-- Work instructions --
Stopping right after the line with "i in range(2))", please reproduce the material below exactly from its first line.

-- Raw data --

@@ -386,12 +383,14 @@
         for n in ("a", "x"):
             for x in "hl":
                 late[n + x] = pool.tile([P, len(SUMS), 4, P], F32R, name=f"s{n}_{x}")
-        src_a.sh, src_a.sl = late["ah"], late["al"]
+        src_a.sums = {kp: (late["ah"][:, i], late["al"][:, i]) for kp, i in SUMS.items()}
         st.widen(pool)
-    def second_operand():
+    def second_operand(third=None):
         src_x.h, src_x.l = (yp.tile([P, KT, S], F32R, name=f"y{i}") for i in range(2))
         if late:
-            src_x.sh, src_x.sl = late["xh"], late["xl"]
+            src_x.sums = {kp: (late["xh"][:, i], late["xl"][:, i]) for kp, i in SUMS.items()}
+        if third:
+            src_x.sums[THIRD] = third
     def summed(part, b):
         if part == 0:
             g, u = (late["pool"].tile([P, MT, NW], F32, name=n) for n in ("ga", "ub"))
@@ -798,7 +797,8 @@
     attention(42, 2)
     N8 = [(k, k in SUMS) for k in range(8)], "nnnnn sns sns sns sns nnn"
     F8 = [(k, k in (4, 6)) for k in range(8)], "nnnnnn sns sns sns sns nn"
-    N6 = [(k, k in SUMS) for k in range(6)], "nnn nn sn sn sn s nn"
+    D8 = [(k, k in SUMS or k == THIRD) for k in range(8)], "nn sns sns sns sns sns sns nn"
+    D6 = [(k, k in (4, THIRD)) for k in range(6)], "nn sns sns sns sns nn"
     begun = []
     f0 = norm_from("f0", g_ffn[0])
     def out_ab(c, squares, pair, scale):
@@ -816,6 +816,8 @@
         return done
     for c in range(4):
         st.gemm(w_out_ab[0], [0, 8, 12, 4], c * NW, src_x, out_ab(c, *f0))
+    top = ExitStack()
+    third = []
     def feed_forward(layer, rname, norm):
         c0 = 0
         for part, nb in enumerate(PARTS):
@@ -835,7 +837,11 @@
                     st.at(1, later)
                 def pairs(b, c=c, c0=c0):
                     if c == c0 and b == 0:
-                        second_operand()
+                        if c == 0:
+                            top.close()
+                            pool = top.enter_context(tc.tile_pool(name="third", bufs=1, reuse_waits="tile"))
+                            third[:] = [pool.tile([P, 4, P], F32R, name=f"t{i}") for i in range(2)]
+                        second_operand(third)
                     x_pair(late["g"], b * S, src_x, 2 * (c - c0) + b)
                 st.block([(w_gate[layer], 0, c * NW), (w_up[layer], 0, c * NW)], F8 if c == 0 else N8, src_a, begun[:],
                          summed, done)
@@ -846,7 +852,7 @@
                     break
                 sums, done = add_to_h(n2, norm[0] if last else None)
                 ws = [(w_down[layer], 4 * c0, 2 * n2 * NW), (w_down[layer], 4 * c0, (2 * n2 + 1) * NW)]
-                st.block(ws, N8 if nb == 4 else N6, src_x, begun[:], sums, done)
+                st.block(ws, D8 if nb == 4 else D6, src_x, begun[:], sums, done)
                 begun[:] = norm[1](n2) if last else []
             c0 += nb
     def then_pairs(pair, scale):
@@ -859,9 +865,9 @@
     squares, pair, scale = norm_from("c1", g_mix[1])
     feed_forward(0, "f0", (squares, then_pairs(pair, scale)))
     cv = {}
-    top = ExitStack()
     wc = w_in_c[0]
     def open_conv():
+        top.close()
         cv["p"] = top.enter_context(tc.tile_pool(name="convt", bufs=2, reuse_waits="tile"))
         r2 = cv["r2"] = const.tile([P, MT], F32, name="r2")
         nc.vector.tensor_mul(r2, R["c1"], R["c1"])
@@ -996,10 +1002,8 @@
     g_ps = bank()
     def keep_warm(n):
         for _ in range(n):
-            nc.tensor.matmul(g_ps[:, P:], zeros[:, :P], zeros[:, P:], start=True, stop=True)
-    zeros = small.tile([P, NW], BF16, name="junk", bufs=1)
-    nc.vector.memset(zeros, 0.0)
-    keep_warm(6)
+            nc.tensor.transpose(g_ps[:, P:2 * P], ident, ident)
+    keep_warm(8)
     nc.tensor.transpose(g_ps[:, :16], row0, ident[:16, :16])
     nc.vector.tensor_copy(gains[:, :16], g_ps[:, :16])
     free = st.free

-- Task response --
@@ -386,12 +383,14 @@
         for n in ("a", "x"):
             for x in "hl":
                 late[n + x] = pool.tile([P, len(SUMS), 4, P], F32R, name=f"s{n}_{x}")
-        src_a.sh, src_a.sl = late["ah"], late["al"]
+        src_a.sums = {kp: (late["ah"][:, i], late["al"][:, i]) for kp, i in SUMS.items()}
         st.widen(pool)
-    def second_operand():
+    def second_operand(third=None):
         src_x.h, src_x.l = (yp.tile([P, KT, S], F32R, name=f"y{i}") for i in range(2))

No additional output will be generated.